▶ [The records]
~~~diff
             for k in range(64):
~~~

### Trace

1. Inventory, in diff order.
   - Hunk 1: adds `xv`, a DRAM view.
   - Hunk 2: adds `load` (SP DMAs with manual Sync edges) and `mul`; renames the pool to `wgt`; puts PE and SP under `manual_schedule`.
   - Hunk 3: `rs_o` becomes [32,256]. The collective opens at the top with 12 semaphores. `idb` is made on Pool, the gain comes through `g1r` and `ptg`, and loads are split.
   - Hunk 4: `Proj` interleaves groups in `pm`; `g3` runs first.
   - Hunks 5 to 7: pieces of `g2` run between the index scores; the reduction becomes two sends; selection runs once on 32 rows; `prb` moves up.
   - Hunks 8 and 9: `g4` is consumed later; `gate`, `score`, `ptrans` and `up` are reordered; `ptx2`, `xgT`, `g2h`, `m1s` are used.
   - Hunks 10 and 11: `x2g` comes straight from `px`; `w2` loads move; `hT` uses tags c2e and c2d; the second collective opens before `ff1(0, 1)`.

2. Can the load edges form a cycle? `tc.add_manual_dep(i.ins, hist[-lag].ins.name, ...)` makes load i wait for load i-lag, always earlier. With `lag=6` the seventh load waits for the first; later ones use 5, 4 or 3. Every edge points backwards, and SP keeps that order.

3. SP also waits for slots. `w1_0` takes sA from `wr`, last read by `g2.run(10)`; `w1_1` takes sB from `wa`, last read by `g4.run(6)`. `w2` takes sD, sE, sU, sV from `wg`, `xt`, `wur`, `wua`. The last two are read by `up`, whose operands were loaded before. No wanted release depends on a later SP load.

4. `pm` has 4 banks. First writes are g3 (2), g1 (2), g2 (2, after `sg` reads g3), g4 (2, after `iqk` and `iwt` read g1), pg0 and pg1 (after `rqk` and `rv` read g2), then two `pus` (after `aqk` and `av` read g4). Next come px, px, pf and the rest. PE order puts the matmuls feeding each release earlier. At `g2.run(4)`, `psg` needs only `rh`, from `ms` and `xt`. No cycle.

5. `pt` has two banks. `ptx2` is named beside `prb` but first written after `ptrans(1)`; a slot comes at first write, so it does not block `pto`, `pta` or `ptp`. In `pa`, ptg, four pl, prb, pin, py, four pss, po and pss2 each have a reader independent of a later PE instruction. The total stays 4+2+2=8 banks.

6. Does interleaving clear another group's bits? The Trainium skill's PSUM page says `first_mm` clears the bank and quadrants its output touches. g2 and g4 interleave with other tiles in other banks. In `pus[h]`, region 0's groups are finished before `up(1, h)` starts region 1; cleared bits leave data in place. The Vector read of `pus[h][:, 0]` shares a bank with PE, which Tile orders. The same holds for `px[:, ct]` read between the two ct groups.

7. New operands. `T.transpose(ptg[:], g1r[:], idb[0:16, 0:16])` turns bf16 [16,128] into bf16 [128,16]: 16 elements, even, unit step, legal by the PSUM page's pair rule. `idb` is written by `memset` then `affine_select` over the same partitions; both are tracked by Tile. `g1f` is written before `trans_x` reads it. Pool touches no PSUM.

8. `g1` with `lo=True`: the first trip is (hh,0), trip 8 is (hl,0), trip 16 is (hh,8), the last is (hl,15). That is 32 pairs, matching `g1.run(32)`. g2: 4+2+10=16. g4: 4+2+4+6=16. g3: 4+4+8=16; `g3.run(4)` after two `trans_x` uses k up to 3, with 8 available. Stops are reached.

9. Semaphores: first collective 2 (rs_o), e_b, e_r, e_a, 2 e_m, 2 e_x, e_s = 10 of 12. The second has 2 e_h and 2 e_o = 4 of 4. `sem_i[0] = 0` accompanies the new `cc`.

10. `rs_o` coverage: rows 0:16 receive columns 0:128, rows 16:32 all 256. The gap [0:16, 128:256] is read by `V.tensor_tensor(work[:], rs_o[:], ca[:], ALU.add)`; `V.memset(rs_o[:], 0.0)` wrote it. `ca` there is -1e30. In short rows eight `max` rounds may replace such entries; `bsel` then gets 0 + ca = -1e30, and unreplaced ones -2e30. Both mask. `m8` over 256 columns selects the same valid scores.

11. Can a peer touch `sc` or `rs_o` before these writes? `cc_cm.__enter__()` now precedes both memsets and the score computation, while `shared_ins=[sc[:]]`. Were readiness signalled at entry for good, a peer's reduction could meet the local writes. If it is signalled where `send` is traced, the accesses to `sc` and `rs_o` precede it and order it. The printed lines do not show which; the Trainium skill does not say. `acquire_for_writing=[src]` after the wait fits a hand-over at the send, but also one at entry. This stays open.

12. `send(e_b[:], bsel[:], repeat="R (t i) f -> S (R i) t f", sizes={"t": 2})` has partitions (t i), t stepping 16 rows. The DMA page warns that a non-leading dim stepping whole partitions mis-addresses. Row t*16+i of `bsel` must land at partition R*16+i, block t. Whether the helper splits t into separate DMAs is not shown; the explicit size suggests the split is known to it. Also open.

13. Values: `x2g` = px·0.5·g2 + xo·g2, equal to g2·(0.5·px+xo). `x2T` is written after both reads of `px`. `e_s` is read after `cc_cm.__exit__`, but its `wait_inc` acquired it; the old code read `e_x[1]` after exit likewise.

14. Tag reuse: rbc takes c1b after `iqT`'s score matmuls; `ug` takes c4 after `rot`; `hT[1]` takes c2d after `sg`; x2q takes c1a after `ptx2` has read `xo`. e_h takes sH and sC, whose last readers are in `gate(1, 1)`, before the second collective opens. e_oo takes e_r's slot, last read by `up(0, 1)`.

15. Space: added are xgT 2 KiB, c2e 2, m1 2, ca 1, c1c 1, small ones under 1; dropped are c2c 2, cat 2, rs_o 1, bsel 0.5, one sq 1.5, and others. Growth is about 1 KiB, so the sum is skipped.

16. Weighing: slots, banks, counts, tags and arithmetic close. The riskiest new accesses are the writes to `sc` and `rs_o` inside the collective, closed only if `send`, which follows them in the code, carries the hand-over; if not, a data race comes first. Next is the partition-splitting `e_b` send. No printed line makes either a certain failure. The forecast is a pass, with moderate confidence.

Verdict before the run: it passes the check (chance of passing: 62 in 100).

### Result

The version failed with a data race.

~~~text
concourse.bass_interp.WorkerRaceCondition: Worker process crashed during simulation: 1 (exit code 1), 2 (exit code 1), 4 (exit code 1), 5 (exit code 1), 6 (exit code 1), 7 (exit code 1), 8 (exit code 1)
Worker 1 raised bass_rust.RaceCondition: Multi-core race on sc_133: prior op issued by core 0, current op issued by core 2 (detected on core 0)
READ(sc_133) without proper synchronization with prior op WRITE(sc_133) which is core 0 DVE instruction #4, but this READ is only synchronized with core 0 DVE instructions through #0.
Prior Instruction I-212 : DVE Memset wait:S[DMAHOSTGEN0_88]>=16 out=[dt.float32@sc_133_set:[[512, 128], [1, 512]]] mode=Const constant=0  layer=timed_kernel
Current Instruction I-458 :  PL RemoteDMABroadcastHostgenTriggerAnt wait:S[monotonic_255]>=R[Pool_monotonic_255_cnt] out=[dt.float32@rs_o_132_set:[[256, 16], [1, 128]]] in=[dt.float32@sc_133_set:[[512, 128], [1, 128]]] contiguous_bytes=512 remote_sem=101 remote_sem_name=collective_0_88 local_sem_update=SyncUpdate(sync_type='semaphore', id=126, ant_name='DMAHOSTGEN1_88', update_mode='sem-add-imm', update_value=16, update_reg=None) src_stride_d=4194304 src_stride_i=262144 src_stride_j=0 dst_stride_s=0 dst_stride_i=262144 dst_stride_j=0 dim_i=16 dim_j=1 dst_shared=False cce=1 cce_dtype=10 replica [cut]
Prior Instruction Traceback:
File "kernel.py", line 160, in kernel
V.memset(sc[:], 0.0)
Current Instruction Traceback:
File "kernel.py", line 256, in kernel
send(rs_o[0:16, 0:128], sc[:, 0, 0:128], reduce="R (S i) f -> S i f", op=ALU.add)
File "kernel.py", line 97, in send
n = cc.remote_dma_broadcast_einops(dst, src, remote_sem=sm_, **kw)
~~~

▶ [Task objective]
Output the listing above word for word, from the opening line through the line that contains "- Hunk 2: adds", and leave out everything after it.

▶ [Result for this exercise]
~~~diff
             for k in range(64):
~~~

### Trace

1. Inventory, in diff order.
   - Hunk 1: adds `xv`, a DRAM view.
   - Hunk 2: adds `load` (SP DMAs with manual Sync edges) and `mul`; renames the pool to `wgt`; puts PE and SP under `manual_schedule`.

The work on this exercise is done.